---- Provided records

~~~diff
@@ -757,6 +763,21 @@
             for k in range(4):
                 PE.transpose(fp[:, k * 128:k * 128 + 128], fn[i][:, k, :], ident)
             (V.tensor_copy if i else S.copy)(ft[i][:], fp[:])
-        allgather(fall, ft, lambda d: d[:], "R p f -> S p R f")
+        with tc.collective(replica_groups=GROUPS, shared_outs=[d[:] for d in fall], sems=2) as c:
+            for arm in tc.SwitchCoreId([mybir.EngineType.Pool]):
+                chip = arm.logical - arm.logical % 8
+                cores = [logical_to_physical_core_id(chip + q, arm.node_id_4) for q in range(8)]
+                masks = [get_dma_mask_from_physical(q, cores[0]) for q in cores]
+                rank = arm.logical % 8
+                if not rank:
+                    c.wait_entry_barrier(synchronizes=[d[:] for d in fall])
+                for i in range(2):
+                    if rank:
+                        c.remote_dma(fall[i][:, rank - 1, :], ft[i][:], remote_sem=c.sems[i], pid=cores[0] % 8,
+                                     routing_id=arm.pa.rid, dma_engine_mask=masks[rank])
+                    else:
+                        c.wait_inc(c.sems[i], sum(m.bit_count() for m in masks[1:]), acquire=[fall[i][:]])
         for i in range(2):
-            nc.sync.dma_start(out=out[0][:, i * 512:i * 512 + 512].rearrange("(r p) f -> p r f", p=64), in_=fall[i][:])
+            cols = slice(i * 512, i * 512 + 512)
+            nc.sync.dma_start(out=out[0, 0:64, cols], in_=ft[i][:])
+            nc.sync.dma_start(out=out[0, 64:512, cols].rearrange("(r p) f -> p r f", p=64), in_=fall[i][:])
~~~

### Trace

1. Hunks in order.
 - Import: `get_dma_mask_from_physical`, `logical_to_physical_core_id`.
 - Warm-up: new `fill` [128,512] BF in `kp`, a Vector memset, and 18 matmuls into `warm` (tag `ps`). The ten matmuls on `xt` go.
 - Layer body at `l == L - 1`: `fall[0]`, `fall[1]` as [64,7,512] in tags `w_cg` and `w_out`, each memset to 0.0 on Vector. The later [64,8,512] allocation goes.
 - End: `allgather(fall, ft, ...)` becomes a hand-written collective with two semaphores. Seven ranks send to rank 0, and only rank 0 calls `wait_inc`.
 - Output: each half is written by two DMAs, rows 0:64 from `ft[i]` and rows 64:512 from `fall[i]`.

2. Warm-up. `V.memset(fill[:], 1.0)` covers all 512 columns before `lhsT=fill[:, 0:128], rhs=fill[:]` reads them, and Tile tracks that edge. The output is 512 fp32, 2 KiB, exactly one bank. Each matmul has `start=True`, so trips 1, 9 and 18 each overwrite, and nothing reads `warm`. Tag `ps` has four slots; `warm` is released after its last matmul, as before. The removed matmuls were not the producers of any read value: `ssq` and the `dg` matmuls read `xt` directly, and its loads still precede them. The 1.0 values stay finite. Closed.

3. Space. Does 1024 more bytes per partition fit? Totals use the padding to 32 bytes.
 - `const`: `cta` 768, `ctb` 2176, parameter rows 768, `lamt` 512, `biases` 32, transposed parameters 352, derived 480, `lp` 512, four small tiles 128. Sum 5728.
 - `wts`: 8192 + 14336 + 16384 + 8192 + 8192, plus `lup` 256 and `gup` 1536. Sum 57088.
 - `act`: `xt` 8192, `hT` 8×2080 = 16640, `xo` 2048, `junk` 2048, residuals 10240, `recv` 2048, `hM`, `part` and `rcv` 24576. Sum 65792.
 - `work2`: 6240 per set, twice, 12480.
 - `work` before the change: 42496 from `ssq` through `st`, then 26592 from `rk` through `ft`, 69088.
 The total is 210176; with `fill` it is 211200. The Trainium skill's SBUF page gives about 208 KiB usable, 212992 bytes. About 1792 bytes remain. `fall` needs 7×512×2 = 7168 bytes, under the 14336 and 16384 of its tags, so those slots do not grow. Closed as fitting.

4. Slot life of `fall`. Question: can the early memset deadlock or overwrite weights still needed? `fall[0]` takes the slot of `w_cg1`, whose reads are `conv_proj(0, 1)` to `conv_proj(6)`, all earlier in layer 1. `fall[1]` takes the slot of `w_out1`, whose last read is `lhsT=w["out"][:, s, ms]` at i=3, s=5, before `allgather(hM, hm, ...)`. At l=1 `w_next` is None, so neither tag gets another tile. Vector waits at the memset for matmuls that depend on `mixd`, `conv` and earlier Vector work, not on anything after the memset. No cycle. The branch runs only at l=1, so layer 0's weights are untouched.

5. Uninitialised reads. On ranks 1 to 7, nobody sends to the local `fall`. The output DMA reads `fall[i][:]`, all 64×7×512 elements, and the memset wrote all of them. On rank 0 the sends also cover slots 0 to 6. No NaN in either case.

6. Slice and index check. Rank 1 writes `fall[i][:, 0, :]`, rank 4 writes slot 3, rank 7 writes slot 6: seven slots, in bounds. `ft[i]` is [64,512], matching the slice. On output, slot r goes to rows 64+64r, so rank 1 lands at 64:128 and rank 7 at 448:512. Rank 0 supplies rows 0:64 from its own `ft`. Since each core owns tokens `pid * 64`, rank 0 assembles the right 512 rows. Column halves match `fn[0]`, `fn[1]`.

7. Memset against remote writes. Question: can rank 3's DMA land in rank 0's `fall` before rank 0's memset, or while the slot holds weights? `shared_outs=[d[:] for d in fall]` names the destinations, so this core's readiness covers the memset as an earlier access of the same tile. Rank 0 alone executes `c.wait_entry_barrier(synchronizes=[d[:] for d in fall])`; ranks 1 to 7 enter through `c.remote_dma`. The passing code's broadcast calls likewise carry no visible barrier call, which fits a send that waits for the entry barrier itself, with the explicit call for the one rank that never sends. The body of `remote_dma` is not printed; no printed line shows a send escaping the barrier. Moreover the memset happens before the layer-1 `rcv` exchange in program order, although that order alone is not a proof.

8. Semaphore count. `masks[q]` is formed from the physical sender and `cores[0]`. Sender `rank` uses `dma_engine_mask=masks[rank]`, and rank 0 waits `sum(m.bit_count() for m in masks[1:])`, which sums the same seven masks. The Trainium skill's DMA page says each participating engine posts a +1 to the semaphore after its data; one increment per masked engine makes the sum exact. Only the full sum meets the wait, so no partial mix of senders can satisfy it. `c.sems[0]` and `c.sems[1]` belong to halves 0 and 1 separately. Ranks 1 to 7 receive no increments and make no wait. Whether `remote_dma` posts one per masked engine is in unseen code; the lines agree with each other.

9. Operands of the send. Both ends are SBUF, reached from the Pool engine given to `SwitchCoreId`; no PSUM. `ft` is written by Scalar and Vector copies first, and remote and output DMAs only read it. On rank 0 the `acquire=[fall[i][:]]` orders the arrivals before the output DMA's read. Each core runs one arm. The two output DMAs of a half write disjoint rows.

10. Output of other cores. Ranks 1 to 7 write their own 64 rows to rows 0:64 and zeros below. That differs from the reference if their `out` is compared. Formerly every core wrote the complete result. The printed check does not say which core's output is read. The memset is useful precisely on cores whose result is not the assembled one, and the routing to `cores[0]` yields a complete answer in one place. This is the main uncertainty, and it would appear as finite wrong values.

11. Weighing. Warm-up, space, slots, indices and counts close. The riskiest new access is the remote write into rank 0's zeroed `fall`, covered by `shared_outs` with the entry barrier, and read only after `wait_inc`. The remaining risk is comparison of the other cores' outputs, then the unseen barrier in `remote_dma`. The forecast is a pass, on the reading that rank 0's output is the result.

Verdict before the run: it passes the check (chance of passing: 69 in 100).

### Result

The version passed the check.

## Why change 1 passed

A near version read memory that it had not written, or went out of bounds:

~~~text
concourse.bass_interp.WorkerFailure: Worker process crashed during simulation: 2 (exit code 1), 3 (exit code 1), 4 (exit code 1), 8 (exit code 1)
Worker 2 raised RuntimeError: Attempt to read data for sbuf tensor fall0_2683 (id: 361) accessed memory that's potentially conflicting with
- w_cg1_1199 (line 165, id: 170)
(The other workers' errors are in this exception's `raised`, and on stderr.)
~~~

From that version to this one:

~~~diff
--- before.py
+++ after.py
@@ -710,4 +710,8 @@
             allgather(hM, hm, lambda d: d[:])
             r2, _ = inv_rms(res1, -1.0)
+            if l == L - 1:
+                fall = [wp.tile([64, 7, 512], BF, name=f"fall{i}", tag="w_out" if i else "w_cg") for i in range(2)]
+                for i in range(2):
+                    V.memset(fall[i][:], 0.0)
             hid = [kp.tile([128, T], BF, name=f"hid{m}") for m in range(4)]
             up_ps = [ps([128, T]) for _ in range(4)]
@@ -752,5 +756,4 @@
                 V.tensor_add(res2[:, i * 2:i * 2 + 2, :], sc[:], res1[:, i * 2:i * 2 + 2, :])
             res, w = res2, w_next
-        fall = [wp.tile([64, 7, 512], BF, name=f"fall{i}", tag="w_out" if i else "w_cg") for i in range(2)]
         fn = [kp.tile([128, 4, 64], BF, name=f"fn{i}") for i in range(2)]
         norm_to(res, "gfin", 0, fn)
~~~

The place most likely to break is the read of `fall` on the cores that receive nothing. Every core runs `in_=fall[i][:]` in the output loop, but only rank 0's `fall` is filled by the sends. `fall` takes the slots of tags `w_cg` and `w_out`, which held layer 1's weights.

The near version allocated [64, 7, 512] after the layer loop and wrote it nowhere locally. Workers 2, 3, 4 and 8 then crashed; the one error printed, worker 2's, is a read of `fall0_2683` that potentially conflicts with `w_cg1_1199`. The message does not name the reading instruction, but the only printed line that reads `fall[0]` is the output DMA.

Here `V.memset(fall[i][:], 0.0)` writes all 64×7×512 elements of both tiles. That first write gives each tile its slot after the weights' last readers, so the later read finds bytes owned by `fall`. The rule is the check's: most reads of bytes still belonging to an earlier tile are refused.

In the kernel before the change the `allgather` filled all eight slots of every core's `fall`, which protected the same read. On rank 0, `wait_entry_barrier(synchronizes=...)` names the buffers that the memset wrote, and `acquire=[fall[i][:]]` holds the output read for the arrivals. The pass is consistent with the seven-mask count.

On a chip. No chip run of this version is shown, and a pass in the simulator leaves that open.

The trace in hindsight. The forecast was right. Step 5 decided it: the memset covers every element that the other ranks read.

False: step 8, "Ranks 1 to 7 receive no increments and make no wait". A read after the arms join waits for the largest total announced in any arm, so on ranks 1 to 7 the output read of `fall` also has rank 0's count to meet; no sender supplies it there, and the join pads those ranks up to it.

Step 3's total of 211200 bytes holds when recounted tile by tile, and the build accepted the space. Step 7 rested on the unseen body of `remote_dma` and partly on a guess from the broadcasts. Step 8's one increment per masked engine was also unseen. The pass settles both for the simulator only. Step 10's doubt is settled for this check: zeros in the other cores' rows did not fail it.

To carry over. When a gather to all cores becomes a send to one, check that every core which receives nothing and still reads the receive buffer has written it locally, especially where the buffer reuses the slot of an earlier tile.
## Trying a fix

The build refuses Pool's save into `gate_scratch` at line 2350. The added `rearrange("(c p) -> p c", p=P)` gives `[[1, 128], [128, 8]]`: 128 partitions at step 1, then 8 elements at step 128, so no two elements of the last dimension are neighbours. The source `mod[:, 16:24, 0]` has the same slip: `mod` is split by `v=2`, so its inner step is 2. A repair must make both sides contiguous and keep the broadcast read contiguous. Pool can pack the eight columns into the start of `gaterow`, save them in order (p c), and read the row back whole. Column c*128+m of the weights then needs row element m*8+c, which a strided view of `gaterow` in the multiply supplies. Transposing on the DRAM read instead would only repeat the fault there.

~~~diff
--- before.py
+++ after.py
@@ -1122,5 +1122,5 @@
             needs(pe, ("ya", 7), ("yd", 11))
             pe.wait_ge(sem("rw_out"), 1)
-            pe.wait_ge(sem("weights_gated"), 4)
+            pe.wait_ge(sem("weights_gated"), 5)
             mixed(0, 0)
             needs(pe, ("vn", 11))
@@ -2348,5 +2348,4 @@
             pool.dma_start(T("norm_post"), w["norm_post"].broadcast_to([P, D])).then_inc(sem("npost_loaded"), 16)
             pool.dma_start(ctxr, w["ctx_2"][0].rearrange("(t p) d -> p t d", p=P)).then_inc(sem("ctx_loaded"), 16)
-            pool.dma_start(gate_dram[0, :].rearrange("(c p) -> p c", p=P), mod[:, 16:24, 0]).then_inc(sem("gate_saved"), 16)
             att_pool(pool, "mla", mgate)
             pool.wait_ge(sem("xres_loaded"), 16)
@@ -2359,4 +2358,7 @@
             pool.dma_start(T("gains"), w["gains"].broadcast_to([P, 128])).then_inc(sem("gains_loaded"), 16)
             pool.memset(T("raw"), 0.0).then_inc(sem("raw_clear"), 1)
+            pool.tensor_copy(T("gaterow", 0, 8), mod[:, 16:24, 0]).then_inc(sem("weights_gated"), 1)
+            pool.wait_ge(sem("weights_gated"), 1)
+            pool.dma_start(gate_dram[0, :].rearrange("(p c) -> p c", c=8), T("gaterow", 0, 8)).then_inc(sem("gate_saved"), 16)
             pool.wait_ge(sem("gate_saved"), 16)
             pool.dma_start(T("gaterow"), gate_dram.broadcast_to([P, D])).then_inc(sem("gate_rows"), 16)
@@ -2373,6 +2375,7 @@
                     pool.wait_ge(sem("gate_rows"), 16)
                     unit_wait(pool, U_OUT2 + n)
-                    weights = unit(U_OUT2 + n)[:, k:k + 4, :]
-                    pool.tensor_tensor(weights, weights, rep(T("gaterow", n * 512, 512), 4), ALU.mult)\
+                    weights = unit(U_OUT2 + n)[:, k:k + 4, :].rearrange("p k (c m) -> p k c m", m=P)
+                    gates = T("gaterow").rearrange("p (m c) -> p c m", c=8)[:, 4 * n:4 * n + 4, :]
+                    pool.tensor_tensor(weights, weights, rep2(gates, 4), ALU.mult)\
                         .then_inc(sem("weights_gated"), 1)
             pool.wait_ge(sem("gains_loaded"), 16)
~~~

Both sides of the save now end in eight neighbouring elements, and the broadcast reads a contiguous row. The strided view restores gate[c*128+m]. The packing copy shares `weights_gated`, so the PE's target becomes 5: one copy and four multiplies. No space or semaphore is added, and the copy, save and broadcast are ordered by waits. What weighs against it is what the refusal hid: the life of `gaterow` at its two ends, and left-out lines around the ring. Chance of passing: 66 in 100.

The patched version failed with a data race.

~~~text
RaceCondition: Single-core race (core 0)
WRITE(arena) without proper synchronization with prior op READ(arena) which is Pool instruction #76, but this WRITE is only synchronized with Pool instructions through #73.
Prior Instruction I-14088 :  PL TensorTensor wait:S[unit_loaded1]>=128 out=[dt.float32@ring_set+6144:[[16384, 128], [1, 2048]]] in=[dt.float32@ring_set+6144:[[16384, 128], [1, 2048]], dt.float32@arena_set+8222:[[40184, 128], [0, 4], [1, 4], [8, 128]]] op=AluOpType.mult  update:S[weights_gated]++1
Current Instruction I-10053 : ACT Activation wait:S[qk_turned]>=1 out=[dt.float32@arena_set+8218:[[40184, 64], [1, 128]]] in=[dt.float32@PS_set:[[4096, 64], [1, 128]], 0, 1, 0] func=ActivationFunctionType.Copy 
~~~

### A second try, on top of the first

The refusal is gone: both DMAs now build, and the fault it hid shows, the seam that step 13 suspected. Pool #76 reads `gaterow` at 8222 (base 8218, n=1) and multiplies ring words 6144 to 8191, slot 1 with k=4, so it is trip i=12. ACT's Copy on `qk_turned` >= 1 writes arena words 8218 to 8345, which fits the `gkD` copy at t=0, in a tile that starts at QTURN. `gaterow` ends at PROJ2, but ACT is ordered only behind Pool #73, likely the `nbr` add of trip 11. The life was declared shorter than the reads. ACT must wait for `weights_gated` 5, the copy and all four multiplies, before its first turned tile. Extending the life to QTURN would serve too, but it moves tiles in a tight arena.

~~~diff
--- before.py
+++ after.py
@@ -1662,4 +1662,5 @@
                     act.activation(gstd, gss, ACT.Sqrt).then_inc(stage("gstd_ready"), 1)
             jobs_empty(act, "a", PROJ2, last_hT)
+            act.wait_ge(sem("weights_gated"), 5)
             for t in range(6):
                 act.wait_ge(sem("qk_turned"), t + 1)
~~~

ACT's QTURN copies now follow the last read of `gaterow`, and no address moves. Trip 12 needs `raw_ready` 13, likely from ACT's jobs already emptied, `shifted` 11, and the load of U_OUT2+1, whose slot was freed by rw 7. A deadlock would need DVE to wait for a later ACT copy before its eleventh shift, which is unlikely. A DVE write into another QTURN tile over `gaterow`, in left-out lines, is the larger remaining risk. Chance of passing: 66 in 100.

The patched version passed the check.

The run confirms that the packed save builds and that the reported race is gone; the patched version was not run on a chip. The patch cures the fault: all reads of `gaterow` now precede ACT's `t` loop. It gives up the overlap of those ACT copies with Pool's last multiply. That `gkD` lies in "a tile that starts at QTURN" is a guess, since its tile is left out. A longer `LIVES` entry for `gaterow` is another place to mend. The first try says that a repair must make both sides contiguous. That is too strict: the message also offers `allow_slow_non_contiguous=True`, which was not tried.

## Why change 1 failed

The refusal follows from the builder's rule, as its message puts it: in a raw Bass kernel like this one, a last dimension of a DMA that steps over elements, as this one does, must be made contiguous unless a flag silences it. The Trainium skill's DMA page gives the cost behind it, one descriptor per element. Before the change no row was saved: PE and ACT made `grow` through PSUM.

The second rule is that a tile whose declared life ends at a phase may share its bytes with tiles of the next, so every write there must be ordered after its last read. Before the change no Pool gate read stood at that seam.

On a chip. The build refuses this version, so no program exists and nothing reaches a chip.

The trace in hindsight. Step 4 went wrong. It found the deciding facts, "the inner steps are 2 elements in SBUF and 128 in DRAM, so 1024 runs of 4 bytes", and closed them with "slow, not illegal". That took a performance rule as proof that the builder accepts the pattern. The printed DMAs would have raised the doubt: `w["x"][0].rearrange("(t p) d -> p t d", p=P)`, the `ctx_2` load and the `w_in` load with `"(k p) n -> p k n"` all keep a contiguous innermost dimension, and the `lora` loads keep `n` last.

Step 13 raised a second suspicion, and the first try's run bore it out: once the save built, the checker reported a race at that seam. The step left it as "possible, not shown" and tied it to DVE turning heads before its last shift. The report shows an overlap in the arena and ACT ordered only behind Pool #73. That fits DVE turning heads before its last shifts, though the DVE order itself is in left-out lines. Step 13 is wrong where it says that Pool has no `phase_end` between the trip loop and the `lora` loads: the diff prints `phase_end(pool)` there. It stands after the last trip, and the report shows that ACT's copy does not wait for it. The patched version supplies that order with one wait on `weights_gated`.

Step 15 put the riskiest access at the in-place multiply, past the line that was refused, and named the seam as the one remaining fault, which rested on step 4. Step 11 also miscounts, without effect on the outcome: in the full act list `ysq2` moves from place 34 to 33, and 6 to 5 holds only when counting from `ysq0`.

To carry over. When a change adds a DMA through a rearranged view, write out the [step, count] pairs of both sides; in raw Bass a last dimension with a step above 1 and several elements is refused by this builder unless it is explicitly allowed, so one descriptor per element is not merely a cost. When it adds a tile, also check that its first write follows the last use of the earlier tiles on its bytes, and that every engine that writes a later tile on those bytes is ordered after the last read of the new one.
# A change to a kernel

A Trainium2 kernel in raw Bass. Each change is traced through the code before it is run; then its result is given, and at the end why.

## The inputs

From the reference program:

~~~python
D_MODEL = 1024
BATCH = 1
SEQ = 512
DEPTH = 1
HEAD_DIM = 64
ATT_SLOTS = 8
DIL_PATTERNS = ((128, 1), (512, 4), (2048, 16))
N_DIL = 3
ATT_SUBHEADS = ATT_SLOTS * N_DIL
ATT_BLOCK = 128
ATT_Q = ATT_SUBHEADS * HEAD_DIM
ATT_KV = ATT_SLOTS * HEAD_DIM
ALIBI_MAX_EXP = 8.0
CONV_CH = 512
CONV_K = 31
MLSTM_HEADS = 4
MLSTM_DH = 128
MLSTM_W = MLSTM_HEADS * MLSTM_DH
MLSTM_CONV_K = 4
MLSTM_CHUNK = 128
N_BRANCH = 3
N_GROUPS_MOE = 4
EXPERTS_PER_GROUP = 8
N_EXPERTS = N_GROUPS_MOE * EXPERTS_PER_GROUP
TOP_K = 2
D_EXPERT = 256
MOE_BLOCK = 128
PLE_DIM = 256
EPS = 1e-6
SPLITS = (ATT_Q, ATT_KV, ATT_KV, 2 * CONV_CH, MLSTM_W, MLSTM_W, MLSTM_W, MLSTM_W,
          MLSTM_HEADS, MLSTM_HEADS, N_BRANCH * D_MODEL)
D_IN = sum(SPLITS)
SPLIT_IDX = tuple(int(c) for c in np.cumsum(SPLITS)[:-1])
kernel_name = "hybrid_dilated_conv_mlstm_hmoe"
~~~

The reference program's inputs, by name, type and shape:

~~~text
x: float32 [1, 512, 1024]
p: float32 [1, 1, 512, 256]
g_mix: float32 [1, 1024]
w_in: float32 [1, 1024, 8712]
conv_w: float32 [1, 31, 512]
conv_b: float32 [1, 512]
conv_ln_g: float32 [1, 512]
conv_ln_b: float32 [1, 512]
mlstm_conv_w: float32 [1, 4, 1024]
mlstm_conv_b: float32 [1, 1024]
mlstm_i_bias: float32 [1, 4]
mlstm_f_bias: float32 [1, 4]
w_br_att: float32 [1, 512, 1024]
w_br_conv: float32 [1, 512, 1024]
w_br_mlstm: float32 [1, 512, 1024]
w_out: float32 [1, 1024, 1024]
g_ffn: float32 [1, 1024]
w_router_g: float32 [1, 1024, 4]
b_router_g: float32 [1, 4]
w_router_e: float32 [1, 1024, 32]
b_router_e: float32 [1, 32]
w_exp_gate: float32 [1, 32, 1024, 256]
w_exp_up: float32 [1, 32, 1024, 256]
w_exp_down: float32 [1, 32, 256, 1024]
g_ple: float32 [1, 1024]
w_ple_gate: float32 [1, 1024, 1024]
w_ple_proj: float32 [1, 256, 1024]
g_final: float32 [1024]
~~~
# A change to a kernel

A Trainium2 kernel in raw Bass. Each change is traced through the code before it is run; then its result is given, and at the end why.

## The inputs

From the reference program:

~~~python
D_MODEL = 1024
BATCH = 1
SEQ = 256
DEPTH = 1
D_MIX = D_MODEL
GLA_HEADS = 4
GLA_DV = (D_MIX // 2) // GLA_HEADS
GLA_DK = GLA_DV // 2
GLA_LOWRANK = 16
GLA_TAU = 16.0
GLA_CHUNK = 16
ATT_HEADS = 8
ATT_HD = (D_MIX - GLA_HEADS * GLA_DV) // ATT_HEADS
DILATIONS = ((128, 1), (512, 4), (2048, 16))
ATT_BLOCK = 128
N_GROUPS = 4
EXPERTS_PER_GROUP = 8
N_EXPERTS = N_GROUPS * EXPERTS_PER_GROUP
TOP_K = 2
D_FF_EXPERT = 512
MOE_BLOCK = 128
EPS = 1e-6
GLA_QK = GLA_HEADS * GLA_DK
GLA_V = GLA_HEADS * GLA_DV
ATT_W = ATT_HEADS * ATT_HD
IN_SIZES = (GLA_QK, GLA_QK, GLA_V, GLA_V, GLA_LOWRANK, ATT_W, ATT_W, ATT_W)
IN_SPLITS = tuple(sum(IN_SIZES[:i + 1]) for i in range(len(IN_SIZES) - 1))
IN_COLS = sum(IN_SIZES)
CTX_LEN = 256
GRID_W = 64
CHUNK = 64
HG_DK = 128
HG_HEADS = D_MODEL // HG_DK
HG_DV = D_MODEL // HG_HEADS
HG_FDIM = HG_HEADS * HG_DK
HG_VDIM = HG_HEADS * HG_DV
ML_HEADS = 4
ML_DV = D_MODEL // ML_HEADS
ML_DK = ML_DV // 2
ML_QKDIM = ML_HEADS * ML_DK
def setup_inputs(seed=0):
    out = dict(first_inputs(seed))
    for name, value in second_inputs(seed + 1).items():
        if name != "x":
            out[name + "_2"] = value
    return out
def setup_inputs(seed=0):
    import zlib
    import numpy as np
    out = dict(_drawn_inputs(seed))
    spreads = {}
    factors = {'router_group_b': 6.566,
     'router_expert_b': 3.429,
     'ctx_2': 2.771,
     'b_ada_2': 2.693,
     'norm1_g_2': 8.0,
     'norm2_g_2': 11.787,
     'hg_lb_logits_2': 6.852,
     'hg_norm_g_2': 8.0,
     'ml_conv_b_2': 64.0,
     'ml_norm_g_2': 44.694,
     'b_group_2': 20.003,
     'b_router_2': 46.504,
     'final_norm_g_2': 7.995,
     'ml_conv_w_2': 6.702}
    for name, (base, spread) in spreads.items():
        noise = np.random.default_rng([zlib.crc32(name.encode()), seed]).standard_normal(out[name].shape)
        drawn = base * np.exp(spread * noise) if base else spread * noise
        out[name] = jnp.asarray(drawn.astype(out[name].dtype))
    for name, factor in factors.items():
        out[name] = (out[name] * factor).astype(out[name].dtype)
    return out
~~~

--------

## [Work task]
Reproduce exactly the stretch of the material above that starts at the line with "1. Hunks in order." and ends at the line with "- Output: each", both included, and nothing else.

## [Answer to this task]
1. Hunks in order.
 - Import: `get_dma_mask_from_physical`, `logical_to_physical_core_id`.
 - Warm-up: new `fill` [128,512] BF in `kp`, a Vector memset, and 18 matmuls into `warm` (tag `ps`). The ten matmuls on `xt` go.
 - Layer body at `l == L - 1`: `fall[0]`, `fall[1]` as [64,7,512] in tags `w_cg` and `w_out`, each memset to 0.0 on Vector. The later [64,8,512] allocation goes.
 - End: `allgather(fall, ft, ...)` becomes a hand-written collective with two semaphores. Seven ranks send to rank 0, and only rank 0 calls `wait_inc`.
 - Output: each half is written by two DMAs, rows 0:64 from `ft[i]` and rows 64:512 from `fall[i]`.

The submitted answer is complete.